What you need to do: Whenever a line of the entries below holds the string "else", copy that line and return it.

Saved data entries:
========================================================================
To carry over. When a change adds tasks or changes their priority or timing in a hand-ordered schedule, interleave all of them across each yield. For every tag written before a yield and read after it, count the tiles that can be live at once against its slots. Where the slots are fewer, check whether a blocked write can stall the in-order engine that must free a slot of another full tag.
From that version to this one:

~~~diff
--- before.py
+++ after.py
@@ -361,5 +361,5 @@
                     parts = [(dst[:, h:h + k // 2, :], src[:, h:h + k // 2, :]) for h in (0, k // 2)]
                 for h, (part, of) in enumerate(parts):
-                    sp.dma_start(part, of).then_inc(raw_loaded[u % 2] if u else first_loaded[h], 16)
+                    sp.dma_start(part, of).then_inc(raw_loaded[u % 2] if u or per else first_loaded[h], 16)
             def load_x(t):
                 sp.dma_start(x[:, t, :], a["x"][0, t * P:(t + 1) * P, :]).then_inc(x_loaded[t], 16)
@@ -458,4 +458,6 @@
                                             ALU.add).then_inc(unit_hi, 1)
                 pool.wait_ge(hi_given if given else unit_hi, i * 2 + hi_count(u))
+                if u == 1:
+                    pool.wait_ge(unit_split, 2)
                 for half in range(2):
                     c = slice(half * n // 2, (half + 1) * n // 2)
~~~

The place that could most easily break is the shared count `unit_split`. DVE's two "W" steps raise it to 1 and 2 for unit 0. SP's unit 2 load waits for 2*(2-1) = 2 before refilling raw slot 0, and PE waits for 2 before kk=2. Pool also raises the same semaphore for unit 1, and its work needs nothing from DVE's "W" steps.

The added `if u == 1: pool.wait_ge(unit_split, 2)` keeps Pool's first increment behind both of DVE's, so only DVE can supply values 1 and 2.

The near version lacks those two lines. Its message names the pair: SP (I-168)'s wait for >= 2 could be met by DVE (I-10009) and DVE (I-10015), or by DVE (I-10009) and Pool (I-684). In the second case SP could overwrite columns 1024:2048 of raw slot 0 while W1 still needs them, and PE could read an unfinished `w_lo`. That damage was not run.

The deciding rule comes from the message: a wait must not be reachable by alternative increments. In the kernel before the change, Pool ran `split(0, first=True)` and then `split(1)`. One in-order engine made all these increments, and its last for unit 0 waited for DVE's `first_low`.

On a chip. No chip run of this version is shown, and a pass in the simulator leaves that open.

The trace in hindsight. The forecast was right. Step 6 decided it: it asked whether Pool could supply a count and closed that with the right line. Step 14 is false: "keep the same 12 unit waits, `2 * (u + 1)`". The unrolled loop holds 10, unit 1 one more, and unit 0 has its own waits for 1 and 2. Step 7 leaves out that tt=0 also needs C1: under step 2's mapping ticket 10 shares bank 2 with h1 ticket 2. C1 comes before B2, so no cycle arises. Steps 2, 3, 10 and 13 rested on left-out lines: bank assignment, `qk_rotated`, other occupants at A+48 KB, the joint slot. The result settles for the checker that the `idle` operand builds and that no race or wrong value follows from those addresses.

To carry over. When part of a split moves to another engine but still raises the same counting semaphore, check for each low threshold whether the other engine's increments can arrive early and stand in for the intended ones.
========================================================================
Exercise answer:
-                    sp.dma_start(part, of).then_inc(raw_loaded[u % 2] if u else first_loaded[h], 16)
+                    sp.dma_start(part, of).then_inc(raw_loaded[u % 2] if u or per else first_loaded[h], 16)
                 pool.wait_ge(hi_given if given else unit_hi, i * 2 + hi_count(u))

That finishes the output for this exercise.